# EXERCISE INSTRUCTIONS:
From the line containing "-163,7 +183,7 @@" through the last line of the entries, set down every line exactly and add nothing.

# Excerpts from a dataset:
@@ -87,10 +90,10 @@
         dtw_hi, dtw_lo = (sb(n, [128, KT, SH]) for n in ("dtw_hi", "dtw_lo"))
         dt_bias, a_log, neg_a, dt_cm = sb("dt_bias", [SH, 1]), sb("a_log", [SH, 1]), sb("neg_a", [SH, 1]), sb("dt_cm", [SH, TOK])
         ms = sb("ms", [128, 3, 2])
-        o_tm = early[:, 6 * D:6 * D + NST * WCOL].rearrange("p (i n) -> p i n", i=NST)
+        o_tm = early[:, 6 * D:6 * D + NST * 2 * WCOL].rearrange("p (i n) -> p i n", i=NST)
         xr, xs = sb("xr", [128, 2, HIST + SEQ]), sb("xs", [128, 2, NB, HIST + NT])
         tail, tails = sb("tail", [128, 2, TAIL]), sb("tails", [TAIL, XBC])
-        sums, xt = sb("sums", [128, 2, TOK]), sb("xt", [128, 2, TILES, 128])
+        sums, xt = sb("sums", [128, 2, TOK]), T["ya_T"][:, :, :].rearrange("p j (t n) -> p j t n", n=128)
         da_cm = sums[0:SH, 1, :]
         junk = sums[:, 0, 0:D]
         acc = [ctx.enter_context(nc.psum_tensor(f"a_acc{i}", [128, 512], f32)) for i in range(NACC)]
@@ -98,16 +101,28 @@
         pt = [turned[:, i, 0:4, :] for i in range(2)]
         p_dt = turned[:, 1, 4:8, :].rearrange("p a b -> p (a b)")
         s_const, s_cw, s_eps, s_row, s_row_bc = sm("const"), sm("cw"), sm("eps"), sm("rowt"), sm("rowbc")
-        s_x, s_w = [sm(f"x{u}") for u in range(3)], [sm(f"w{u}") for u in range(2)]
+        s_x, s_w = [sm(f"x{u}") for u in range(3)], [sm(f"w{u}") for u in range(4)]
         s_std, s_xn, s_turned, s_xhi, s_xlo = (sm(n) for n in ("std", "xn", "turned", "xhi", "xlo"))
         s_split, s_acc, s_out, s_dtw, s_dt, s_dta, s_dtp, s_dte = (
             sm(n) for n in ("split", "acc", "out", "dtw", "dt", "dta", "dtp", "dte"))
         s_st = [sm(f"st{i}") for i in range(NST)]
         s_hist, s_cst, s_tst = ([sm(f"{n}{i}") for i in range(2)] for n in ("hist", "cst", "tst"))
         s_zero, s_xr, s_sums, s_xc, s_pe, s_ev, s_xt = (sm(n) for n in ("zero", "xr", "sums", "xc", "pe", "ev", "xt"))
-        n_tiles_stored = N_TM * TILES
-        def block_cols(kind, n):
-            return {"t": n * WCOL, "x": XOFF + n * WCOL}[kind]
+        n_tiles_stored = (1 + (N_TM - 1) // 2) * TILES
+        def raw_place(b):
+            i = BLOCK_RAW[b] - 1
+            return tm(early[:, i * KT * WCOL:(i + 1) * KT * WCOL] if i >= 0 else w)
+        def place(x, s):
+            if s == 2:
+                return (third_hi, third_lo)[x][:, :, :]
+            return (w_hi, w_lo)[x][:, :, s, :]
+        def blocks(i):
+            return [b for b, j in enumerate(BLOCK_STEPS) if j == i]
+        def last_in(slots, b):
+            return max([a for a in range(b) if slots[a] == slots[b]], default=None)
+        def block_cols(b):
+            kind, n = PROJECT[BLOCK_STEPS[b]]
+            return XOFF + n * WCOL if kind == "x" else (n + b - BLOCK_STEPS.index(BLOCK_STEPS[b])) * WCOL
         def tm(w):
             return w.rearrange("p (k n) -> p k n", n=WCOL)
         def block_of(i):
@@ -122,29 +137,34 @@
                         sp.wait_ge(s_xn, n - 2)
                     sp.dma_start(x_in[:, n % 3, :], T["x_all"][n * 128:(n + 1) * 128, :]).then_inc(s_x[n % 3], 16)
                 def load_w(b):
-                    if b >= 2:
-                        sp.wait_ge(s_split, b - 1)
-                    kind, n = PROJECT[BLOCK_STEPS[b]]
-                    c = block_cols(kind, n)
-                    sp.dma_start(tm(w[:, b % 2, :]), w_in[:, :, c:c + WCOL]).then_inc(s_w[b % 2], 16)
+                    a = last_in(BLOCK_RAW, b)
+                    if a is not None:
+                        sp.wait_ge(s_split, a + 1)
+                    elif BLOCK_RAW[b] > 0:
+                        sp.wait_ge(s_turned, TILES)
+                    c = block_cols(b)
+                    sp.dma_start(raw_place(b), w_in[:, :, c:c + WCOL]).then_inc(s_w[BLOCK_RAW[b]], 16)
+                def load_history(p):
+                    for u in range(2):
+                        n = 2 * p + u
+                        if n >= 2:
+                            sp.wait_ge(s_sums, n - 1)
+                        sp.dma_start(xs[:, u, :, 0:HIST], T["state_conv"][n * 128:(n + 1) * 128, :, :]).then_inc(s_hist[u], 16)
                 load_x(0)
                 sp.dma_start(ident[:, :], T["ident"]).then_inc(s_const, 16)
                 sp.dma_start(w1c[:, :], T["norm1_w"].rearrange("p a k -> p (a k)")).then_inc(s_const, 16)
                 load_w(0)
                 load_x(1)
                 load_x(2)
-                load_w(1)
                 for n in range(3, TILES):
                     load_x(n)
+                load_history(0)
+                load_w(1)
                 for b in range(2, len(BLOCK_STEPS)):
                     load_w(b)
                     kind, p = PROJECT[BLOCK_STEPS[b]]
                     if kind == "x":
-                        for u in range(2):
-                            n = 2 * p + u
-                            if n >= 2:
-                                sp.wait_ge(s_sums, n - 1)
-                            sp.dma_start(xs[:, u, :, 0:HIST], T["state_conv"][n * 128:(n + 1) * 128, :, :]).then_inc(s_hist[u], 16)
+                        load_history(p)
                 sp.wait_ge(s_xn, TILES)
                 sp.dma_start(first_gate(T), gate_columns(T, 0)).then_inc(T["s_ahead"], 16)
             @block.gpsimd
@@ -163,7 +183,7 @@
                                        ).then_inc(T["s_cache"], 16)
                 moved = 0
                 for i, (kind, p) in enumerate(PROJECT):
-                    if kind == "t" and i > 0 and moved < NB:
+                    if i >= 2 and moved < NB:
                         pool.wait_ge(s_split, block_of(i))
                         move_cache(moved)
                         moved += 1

# RESULT FOR THIS TASK:
@@ -163,7 +183,7 @@
                                        ).then_inc(T["s_cache"], 16)
                 moved = 0
                 for i, (kind, p) in enumerate(PROJECT):
-                    if kind == "t" and i > 0 and moved < NB:
+                    if i >= 2 and moved < NB:
                         pool.wait_ge(s_split, block_of(i))
                         move_cache(moved)
                         moved += 1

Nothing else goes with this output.